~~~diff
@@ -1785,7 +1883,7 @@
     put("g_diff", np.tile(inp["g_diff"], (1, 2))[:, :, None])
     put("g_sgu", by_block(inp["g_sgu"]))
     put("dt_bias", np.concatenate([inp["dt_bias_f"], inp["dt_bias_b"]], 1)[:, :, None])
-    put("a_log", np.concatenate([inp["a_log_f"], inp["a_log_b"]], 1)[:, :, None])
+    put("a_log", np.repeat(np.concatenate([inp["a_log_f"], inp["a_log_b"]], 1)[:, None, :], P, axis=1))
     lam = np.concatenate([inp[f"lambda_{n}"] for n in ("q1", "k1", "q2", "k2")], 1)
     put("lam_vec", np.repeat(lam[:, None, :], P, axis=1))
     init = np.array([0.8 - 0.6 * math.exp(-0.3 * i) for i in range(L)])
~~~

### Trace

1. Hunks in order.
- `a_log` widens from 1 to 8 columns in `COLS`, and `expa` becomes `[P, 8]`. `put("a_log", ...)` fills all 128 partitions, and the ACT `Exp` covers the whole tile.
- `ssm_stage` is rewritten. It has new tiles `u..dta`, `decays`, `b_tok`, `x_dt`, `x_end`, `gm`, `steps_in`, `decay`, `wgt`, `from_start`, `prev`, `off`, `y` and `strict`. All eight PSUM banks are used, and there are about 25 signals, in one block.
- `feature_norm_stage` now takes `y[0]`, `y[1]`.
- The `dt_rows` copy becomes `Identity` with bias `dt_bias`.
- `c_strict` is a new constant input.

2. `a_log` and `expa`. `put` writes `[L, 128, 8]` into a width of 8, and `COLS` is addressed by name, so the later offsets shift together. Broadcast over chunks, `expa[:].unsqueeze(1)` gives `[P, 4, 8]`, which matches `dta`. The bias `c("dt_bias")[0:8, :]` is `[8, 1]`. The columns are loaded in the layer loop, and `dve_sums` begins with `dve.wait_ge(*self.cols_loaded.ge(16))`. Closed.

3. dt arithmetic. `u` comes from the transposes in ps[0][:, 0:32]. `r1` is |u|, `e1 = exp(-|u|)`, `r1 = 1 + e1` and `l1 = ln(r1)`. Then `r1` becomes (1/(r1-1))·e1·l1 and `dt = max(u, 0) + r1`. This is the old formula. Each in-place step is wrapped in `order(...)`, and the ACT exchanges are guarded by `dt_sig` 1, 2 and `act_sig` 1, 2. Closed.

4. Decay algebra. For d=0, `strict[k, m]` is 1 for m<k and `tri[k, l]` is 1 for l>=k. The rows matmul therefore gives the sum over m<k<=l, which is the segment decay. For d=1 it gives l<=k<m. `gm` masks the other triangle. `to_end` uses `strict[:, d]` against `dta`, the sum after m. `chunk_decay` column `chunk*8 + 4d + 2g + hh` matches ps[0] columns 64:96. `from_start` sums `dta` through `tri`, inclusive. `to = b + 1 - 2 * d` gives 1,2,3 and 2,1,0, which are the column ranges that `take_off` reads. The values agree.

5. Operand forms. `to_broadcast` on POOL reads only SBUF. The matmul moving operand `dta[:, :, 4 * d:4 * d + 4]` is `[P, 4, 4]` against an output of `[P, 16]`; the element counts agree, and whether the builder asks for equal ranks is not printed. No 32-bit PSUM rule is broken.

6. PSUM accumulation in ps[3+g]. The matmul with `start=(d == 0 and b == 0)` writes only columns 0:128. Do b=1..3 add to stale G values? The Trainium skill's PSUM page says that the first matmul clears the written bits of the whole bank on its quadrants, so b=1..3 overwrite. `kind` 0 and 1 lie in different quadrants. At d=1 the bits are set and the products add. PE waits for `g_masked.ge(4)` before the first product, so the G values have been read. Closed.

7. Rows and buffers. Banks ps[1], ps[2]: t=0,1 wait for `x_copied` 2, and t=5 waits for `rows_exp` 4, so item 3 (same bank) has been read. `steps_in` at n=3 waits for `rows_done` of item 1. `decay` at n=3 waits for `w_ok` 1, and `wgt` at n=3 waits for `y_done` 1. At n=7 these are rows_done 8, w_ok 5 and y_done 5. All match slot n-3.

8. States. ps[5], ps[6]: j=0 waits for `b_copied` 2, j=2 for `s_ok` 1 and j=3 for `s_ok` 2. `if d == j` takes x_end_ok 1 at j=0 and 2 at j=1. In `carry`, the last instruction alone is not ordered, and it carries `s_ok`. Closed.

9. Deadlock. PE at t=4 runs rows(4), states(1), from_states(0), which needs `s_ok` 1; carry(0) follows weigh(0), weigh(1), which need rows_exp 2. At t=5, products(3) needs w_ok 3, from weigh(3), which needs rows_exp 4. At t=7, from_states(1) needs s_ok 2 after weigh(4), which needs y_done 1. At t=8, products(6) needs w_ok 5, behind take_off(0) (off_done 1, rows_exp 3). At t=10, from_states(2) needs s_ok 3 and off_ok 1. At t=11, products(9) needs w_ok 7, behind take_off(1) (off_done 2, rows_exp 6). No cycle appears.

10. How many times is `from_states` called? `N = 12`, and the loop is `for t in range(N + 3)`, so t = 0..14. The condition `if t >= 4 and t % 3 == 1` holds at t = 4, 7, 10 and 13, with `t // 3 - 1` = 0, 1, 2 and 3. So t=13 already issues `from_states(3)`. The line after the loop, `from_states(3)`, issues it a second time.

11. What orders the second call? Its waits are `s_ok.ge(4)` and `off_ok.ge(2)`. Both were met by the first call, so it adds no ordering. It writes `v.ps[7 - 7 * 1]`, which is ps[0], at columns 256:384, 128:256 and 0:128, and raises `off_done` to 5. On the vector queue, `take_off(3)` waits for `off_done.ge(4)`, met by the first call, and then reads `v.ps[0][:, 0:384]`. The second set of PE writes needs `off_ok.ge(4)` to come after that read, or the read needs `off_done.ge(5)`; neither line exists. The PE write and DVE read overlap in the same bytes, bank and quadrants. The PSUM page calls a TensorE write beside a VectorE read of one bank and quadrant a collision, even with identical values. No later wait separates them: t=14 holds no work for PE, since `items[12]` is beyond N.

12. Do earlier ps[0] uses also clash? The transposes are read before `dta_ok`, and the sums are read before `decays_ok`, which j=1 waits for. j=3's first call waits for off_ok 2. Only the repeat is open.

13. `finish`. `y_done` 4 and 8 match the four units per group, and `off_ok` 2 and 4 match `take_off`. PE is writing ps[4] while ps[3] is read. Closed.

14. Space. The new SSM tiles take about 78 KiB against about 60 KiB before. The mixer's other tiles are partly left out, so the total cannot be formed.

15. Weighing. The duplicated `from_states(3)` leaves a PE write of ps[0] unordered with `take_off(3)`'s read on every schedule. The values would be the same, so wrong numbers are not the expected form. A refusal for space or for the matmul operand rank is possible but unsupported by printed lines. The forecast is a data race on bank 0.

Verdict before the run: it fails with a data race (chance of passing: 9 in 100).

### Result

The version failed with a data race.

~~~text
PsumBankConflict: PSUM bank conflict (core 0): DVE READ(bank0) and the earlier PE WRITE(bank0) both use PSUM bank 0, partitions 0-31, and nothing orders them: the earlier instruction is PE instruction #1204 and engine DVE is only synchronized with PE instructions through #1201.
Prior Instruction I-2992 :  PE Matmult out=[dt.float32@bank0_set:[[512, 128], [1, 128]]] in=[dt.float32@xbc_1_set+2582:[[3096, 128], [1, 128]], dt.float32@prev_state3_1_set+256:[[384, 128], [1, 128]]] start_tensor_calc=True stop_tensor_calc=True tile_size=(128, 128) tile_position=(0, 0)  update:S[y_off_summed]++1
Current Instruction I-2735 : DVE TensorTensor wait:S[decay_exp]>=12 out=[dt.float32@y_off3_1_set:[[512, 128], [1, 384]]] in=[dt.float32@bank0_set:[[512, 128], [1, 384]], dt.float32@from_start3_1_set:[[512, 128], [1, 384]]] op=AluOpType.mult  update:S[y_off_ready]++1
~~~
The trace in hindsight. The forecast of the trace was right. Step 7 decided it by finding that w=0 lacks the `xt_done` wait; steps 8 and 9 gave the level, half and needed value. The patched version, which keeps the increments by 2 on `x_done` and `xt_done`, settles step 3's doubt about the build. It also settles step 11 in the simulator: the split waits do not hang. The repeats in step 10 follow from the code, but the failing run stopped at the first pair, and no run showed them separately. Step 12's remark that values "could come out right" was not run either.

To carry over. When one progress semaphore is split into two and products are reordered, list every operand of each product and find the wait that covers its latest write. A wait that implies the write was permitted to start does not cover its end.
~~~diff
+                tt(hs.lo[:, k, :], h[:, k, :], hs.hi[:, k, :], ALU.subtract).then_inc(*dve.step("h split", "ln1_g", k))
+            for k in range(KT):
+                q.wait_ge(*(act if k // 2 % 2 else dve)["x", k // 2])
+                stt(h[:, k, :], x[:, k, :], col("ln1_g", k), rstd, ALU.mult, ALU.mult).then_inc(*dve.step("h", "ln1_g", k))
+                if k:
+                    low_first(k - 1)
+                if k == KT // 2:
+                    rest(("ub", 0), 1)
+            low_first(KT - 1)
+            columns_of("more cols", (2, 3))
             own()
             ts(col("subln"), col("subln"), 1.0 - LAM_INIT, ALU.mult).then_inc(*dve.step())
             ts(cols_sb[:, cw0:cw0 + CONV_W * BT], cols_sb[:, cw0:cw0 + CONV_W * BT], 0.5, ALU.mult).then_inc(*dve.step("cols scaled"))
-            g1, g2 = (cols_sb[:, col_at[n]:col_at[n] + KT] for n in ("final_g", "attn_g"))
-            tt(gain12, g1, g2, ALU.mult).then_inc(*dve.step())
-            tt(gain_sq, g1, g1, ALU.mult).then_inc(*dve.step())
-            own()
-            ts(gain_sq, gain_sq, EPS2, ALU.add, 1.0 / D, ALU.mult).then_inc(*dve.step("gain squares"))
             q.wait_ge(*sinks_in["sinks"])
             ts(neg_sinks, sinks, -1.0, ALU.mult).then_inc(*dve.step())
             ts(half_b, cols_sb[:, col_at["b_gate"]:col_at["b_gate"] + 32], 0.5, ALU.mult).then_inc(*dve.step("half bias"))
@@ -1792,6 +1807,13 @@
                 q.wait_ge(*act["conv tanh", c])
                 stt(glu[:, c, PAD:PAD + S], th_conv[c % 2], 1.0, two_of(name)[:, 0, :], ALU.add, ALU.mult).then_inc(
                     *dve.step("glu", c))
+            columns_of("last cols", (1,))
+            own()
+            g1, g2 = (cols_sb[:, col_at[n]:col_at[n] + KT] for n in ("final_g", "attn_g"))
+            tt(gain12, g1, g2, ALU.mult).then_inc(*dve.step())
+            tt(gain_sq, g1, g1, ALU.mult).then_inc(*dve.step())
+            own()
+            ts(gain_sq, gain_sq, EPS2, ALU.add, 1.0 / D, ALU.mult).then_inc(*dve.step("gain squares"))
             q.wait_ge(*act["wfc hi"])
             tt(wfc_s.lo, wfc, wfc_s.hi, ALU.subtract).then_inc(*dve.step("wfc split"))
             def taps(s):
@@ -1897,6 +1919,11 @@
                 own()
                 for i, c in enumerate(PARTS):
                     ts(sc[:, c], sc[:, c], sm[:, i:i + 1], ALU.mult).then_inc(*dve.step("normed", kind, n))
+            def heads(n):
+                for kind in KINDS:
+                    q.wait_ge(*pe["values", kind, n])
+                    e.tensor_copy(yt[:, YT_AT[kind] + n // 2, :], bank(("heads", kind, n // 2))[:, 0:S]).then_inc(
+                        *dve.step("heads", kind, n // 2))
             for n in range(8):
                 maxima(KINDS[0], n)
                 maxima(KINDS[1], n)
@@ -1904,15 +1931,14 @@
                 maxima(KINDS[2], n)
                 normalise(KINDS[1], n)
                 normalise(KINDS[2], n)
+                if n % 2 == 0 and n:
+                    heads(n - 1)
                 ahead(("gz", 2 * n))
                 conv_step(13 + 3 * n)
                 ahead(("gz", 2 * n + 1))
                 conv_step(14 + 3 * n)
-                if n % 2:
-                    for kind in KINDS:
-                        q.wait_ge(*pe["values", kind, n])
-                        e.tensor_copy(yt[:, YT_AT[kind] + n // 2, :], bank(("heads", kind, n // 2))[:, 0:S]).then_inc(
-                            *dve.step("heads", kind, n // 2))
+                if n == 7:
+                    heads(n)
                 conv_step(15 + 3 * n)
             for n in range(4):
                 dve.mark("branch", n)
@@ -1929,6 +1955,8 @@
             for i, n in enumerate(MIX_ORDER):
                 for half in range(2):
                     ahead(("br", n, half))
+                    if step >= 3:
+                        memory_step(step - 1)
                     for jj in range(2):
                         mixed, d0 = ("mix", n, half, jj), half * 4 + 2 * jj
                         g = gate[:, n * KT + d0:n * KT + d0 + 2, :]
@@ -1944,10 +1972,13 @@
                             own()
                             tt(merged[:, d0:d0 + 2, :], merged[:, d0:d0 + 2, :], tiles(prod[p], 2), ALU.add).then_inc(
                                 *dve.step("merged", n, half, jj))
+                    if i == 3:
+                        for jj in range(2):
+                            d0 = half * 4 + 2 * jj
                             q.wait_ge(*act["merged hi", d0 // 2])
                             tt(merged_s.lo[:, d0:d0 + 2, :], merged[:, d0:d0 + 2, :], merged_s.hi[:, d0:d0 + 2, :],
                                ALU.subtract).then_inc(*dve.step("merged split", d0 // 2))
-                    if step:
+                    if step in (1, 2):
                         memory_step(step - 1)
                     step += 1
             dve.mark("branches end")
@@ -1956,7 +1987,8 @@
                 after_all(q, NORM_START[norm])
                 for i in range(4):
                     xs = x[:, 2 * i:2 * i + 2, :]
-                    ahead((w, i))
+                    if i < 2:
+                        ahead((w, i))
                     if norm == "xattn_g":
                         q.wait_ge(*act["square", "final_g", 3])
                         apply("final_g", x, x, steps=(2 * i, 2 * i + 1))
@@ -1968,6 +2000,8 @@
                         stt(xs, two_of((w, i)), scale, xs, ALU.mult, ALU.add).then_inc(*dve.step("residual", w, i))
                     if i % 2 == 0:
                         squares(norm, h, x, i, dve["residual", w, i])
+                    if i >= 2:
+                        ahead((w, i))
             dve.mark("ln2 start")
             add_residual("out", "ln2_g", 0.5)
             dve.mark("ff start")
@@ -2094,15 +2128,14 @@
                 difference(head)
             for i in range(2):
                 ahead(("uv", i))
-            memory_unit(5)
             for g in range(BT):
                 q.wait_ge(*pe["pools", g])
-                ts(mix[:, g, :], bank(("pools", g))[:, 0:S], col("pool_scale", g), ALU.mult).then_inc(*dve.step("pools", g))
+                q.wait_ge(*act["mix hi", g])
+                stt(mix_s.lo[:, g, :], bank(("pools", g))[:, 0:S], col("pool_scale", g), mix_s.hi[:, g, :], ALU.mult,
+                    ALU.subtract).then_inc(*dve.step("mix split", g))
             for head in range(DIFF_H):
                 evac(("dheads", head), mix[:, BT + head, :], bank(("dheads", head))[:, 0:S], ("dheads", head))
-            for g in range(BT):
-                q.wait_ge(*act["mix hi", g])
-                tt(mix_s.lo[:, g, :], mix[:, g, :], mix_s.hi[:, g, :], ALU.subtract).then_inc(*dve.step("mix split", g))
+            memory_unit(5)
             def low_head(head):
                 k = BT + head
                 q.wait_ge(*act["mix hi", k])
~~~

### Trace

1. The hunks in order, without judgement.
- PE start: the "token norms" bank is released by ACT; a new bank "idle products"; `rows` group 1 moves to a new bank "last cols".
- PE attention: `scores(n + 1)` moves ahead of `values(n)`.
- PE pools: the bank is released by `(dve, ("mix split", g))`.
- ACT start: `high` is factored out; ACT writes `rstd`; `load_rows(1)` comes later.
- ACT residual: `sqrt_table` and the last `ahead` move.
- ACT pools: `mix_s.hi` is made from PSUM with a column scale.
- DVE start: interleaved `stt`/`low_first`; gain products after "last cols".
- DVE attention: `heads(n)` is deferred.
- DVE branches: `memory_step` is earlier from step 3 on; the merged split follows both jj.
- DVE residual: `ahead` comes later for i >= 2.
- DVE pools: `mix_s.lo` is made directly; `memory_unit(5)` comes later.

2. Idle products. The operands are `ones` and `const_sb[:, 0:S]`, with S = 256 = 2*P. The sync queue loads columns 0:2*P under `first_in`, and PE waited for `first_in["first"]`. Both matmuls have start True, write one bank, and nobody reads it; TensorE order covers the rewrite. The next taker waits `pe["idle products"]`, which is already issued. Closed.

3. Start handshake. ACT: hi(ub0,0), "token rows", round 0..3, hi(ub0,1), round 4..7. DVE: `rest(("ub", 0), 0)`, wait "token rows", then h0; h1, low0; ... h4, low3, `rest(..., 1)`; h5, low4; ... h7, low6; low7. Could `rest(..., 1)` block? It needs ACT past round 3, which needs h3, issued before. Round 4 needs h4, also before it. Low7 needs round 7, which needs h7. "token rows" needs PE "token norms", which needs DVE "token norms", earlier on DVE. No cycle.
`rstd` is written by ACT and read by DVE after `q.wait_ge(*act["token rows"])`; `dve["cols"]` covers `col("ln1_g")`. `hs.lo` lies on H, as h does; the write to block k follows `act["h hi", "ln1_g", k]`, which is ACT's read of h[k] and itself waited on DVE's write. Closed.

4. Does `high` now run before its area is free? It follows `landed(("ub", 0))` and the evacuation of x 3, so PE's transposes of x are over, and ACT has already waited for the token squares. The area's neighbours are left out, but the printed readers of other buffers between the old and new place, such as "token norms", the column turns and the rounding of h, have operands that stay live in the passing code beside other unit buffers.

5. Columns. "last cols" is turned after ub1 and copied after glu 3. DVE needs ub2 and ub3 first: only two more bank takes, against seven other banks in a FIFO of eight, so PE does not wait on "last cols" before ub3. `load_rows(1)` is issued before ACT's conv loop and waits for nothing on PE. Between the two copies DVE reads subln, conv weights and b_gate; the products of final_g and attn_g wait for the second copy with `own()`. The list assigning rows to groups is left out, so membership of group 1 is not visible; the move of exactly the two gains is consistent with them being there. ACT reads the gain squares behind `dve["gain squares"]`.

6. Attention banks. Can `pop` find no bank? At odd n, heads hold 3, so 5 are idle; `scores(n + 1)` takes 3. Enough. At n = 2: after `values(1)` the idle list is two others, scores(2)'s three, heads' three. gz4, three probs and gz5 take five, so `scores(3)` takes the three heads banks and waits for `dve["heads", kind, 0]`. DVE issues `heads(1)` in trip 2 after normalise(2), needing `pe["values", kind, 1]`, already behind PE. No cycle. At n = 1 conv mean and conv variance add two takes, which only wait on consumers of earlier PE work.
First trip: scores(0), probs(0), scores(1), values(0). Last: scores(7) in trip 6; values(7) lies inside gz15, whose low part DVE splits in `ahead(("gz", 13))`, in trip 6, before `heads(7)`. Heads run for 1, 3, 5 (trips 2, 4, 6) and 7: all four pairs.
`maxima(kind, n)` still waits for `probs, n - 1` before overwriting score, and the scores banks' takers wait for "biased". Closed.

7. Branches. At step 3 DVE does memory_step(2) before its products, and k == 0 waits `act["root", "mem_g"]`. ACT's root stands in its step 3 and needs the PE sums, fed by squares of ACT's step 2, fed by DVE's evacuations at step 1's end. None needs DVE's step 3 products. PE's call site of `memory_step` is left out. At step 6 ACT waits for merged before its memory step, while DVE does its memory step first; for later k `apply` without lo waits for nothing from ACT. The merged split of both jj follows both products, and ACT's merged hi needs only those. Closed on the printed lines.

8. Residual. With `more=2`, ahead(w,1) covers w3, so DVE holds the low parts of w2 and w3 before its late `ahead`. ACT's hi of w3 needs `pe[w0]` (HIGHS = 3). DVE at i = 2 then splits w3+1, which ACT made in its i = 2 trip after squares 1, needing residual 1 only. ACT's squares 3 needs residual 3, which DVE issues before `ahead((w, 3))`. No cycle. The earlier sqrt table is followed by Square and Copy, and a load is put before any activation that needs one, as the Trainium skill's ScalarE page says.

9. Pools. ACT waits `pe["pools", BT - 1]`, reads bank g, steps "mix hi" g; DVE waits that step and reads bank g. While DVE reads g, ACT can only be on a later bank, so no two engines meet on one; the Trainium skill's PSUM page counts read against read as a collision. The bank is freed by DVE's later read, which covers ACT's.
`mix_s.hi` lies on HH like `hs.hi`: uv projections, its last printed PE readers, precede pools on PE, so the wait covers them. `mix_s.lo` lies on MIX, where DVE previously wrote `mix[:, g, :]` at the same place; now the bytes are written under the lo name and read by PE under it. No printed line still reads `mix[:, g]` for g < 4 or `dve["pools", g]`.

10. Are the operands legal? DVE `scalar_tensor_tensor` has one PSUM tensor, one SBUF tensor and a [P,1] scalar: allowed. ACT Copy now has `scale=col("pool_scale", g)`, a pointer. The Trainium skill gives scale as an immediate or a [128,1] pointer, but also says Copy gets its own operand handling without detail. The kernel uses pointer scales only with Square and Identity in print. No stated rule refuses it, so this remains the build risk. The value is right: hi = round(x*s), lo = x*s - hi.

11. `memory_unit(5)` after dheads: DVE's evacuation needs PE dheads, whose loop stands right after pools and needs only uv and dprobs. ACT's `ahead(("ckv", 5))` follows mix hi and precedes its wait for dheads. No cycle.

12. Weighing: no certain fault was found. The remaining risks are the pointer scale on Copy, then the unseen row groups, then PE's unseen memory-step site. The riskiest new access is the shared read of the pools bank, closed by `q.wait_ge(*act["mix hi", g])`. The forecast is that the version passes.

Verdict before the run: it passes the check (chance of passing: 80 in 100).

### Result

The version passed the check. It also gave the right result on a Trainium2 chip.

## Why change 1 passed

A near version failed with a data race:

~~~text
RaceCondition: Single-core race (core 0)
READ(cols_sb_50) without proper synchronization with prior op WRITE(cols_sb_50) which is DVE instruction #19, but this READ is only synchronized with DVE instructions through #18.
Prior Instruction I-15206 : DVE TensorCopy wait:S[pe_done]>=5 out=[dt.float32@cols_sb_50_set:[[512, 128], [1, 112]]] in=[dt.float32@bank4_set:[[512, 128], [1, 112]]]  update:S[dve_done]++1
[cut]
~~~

• [Prompt]:
All that belongs in the answer is the run of lines above from the line containing "into a width" through the line containing "4. Decay algebra.", exactly as written.

• [Response area]:
2. `a_log` and `expa`. `put` writes `[L, 128, 8]` into a width of 8, and `COLS` is addressed by name, so the later offsets shift together. Broadcast over chunks, `expa[:].unsqueeze(1)` gives `[P, 4, 8]`, which matches `dta`. The bias `c("dt_bias")[0:8, :]` is `[8, 1]`. The columns are loaded in the layer loop, and `dve_sums` begins with `dve.wait_ge(*self.cols_loaded.ge(16))`. Closed.

3. dt arithmetic. `u` comes from the transposes in ps[0][:, 0:32]. `r1` is |u|, `e1 = exp(-|u|)`, `r1 = 1 + e1` and `l1 = ln(r1)`. Then `r1` becomes (1/(r1-1))·e1·l1 and `dt = max(u, 0) + r1`. This is the old formula. Each in-place step is wrapped in `order(...)`, and the ACT exchanges are guarded by `dt_sig` 1, 2 and `act_sig` 1, 2. Closed.

4. Decay algebra. For d=0, `strict[k, m]` is 1 for m<k and `tri[k, l]` is 1 for l>=k. The rows matmul therefore gives the sum over m<k<=l, which is the segment decay. For d=1 it gives l<=k<m. `gm` masks the other triangle. `to_end` uses `strict[:, d]` against `dta`, the sum after m. `chunk_decay` column `chunk*8 + 4d + 2g + hh` matches ps[0] columns 64:96. `from_start` sums `dta` through `tri`, inclusive. `to = b + 1 - 2 * d` gives 1,2,3 and 2,1,0, which are the column ranges that `take_off` reads. The values agree.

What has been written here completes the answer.